PROVIDED RECORDS section start

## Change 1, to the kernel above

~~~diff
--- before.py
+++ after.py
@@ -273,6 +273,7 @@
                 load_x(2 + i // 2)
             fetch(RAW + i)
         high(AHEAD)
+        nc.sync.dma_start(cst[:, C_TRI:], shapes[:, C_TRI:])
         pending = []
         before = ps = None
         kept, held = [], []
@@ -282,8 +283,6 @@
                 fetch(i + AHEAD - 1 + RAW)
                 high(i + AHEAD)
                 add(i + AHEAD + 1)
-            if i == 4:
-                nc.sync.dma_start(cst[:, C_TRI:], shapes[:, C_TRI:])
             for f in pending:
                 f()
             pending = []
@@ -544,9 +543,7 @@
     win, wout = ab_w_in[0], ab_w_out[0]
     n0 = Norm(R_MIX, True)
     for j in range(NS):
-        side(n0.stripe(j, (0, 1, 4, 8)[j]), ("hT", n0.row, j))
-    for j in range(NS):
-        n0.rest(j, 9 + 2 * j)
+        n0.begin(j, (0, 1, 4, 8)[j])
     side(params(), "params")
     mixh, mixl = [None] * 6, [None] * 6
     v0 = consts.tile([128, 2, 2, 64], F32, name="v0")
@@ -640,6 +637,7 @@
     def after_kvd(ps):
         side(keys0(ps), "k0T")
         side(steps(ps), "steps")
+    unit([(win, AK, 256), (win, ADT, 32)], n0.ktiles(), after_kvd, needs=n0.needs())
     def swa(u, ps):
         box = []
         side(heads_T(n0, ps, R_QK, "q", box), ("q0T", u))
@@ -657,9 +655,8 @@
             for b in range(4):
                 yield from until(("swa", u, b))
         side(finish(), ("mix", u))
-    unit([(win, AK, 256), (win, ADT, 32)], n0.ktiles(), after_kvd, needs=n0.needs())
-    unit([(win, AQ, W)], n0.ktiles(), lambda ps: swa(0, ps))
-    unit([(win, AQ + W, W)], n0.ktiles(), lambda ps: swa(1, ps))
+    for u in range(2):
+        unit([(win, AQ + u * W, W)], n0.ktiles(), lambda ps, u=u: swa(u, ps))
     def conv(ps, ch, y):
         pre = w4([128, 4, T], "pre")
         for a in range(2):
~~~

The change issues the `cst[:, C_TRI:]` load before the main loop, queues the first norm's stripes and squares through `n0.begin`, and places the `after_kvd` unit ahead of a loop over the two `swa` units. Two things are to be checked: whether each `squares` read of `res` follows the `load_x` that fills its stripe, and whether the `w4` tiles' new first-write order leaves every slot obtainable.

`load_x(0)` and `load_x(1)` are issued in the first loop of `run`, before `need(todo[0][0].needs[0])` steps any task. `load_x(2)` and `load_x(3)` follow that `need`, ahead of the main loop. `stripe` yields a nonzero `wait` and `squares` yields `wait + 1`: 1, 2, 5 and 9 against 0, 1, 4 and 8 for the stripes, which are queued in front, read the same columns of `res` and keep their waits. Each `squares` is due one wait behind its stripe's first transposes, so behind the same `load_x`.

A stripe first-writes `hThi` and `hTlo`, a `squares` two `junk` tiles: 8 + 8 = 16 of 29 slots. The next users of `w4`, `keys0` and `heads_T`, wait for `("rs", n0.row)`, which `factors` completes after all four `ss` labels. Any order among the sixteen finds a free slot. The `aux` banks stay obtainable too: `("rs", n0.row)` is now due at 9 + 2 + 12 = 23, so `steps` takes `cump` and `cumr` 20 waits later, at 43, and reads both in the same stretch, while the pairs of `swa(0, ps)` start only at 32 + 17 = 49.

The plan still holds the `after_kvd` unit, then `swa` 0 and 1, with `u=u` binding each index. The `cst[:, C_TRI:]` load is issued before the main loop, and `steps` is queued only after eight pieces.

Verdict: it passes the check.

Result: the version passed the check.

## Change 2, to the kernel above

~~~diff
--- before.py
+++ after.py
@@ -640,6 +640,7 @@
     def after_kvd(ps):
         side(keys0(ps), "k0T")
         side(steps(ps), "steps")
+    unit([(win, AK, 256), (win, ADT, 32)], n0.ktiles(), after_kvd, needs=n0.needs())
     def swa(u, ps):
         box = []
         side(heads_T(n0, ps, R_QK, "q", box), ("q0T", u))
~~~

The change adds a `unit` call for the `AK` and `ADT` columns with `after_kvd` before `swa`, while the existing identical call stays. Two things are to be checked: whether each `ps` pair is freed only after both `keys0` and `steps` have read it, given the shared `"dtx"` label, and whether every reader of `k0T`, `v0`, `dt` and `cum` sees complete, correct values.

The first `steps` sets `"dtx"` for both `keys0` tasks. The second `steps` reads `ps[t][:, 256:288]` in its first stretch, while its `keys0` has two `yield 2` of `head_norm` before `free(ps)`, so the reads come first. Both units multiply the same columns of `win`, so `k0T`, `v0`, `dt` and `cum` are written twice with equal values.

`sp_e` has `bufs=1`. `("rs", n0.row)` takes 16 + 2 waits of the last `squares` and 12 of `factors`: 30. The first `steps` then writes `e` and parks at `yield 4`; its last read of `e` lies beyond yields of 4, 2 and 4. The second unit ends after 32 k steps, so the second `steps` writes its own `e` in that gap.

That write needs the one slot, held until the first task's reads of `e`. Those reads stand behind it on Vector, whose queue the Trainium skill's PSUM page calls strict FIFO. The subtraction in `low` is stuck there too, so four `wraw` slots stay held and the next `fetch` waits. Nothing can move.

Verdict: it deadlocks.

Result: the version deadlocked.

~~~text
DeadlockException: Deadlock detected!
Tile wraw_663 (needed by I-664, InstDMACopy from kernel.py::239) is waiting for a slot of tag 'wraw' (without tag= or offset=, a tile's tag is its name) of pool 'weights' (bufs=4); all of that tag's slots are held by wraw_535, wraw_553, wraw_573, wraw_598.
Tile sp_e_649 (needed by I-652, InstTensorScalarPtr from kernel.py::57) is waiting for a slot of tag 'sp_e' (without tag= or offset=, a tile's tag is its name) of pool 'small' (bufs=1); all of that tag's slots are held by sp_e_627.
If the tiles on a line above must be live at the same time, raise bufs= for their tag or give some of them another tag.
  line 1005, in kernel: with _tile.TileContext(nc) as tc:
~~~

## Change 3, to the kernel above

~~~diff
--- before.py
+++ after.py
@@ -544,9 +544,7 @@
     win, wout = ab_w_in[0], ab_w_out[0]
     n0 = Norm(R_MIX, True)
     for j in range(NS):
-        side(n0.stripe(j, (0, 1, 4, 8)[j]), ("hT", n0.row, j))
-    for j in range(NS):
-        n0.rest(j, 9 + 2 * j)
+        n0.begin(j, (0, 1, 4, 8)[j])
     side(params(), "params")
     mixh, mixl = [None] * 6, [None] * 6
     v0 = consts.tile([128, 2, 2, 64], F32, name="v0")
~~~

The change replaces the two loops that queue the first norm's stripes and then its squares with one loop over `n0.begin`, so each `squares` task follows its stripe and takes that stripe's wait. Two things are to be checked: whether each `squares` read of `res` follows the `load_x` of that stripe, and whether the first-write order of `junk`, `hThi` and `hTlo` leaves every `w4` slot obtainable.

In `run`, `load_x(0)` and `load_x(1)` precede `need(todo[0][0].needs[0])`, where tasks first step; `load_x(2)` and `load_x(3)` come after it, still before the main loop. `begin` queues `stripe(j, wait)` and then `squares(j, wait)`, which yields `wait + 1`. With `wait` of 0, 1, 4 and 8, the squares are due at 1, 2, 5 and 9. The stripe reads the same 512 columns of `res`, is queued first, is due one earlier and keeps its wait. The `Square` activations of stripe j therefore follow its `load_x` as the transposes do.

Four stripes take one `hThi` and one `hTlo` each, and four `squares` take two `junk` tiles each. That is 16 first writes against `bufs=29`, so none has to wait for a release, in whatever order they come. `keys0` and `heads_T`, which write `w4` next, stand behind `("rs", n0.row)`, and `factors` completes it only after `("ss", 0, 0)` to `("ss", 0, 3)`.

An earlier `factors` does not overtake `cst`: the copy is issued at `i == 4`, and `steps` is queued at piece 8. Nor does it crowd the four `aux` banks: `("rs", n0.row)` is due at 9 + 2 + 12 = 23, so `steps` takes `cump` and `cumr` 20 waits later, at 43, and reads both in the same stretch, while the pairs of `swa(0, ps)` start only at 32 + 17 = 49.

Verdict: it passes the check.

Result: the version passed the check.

PROVIDED RECORDS section end

TASK GOAL: Your task is to return, exactly and on their own, the lines from the one containing "does not overtake" through the last line of the listing.

SOLVED PROBLEM:
An earlier `factors` does not overtake `cst`: the copy is issued at `i == 4`, and `steps` is queued at piece 8. Nor does it crowd the four `aux` banks: `("rs", n0.row)` is due at 9 + 2 + 12 = 23, so `steps` takes `cump` and `cumr` 20 waits later, at 43, and reads both in the same stretch, while the pairs of `swa(0, ps)` start only at 32 + 17 = 49.

Verdict: it passes the check.

Result: the version passed the check.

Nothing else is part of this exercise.